>>

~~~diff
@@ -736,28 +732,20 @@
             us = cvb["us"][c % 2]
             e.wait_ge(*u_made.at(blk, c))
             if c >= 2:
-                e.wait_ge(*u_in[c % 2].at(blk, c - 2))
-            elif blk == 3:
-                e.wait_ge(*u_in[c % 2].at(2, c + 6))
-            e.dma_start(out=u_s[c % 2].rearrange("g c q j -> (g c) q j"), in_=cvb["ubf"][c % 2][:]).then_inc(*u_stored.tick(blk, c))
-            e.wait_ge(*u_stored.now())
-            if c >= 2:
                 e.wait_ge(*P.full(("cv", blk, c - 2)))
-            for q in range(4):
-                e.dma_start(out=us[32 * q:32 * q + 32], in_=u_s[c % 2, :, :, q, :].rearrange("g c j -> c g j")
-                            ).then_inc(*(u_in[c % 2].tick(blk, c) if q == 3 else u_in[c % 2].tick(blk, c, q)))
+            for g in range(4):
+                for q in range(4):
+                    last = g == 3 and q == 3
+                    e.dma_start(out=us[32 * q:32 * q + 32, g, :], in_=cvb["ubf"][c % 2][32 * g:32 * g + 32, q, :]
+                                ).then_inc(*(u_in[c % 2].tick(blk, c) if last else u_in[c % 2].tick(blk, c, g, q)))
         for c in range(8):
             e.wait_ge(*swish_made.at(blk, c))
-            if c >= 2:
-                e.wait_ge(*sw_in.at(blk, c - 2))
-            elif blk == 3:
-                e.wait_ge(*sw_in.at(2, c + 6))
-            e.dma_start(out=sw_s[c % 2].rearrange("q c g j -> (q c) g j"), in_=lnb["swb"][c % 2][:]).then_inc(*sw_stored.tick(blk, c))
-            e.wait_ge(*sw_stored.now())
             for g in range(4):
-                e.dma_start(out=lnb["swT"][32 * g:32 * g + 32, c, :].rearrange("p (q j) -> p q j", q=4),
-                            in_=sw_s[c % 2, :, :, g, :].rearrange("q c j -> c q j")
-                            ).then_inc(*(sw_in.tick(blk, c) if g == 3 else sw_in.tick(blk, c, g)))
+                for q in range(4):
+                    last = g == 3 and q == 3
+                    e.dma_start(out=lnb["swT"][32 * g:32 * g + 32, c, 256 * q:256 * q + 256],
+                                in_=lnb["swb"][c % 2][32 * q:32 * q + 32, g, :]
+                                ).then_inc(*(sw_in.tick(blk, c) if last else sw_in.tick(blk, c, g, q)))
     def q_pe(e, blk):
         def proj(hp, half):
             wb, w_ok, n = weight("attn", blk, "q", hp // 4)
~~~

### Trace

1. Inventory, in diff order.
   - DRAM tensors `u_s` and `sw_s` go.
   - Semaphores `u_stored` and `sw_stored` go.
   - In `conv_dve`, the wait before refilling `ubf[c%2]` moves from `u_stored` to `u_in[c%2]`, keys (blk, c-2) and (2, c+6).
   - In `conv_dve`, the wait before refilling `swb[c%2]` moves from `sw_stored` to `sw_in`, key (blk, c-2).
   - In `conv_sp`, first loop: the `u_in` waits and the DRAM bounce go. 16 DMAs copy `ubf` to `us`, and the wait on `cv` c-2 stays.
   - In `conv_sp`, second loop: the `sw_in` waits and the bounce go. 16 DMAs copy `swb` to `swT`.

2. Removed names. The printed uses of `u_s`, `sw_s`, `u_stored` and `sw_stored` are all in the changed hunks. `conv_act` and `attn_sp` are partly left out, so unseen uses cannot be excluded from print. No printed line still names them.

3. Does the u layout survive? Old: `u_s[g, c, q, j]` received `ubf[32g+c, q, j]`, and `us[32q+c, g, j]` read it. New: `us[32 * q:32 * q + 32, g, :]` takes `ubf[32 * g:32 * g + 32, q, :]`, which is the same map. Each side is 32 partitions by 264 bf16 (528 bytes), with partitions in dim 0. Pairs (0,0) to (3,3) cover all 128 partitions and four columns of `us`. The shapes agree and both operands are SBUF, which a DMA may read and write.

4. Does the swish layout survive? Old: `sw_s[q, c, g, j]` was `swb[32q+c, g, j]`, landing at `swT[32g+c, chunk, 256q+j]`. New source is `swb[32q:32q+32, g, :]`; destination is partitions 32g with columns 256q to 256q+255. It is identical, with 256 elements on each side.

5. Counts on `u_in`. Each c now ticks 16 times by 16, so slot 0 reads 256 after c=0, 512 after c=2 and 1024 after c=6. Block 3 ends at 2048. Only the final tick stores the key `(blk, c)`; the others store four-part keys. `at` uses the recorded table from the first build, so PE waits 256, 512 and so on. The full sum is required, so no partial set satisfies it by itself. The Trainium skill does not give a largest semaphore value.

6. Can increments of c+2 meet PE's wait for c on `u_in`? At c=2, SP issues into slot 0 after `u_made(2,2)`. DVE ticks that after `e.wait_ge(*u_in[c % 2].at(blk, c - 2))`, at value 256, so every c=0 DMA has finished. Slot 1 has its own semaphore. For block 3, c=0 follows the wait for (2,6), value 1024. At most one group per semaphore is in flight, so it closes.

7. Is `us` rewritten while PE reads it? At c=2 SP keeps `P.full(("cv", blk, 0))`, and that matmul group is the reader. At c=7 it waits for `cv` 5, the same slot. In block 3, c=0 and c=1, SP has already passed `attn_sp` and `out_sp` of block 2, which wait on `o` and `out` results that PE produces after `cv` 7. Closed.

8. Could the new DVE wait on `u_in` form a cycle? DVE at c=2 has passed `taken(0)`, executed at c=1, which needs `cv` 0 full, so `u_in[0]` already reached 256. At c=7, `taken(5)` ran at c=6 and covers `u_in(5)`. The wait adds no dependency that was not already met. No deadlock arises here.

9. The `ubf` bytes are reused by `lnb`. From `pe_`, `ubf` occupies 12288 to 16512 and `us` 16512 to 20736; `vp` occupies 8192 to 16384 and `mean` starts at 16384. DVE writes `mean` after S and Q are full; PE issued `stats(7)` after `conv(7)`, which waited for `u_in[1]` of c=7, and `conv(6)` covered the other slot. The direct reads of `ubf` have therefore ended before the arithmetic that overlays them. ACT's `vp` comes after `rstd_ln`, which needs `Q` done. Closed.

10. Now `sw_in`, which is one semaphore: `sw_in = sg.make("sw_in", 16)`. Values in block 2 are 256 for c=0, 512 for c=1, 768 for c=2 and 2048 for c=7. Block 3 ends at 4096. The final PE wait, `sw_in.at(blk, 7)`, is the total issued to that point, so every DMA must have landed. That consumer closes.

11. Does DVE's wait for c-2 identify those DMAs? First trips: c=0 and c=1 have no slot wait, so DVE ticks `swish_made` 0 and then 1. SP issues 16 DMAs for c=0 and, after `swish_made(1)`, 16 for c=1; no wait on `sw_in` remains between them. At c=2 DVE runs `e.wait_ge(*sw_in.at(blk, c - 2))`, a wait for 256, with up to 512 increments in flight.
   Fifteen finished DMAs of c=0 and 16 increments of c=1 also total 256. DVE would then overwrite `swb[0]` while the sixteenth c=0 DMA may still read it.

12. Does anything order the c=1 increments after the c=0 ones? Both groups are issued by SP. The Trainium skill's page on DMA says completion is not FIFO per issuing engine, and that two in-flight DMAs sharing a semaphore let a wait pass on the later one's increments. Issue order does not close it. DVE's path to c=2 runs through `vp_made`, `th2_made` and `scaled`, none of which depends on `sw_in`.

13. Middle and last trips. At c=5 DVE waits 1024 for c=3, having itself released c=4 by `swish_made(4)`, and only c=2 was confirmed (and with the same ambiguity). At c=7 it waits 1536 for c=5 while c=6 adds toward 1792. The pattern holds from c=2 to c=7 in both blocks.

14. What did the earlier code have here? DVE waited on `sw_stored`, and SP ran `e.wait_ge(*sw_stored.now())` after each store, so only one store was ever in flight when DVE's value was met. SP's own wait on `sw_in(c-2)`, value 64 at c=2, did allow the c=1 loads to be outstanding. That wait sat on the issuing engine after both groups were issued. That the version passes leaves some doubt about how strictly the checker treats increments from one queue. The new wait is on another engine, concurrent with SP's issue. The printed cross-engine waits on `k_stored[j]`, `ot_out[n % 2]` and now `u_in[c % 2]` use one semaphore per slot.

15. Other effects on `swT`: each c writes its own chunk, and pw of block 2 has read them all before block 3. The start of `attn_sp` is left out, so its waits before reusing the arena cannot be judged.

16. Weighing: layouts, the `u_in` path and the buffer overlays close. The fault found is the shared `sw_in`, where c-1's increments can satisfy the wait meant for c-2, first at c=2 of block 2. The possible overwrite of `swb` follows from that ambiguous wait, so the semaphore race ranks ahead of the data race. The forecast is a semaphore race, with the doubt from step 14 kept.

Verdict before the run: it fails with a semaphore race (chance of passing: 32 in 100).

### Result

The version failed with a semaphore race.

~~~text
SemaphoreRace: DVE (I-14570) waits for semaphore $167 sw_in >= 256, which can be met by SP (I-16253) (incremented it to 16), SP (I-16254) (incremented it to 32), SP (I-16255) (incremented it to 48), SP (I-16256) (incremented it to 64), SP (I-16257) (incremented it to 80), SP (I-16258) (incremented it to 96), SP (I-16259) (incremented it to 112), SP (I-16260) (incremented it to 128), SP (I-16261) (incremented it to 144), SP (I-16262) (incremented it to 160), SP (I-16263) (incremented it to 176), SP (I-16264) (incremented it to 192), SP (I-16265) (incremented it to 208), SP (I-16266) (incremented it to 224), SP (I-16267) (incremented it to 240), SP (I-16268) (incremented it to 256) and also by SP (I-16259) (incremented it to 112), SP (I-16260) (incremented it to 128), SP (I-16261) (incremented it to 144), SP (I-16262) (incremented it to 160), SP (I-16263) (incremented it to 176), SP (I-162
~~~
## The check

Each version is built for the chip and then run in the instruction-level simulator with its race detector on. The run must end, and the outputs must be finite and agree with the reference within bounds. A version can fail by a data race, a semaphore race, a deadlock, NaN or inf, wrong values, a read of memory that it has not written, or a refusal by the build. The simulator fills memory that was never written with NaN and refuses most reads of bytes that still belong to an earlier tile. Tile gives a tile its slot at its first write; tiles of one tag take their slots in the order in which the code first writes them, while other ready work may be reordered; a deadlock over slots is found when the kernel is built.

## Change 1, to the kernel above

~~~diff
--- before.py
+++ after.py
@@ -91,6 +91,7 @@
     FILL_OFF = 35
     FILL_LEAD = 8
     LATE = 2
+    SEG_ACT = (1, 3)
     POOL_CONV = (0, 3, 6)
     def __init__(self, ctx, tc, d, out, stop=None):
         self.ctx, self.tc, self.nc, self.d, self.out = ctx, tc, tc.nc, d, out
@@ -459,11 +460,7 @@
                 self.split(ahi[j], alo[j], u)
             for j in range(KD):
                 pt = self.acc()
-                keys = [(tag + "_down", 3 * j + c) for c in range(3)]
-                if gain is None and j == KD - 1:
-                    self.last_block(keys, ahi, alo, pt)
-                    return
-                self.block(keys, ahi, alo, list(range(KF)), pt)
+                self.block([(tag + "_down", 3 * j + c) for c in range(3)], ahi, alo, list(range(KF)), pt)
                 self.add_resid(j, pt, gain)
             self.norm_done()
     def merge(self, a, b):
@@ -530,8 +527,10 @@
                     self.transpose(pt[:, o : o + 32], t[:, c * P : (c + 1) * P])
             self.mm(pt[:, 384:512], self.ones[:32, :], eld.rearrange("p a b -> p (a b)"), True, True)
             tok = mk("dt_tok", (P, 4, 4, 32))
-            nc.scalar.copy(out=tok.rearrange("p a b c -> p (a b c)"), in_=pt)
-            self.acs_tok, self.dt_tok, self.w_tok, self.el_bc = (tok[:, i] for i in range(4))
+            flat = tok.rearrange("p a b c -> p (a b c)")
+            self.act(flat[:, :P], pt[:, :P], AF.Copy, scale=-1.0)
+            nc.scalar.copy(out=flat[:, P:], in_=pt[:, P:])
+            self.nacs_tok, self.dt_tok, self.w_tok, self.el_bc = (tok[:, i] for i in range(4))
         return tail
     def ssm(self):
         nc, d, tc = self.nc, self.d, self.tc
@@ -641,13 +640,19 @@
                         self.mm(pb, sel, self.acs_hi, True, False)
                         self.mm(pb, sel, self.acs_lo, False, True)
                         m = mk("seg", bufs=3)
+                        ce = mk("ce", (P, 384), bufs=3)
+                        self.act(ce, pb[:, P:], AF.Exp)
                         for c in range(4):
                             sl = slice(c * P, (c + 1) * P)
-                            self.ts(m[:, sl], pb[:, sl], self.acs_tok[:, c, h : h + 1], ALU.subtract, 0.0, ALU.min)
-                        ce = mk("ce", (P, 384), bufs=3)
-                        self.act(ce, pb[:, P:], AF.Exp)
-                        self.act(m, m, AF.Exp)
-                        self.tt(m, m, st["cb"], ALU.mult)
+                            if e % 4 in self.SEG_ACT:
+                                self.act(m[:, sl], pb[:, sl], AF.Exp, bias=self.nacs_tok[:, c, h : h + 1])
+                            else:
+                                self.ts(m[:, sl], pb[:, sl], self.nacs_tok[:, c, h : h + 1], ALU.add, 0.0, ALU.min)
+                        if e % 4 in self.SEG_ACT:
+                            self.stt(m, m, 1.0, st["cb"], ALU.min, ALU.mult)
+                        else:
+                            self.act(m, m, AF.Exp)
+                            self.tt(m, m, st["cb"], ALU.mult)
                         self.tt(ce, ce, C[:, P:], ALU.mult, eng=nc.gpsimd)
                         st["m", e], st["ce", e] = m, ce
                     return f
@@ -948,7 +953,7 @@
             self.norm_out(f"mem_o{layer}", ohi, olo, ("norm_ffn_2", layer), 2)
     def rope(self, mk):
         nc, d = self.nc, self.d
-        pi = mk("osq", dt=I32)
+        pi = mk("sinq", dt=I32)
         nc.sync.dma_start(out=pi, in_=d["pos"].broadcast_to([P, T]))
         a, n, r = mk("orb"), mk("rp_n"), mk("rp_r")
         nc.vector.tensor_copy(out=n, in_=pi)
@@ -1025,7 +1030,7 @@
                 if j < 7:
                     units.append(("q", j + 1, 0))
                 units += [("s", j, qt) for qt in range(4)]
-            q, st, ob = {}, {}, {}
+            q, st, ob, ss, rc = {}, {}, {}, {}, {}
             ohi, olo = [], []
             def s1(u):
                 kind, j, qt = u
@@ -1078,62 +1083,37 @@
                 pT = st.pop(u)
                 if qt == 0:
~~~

<<

- **WHAT THE TASK REQUIRES**: Whenever "bounce" shows up in a line of the listing, copy that whole line.

- **PROBLEM SOLUTION**:
   - In `conv_sp`, first loop: the `u_in` waits and the DRAM bounce go. 16 DMAs copy `ubf` to `us`, and the wait on `cv` c-2 stays.
   - In `conv_sp`, second loop: the `sw_in` waits and the bounce go. 16 DMAs copy `swb` to `swT`.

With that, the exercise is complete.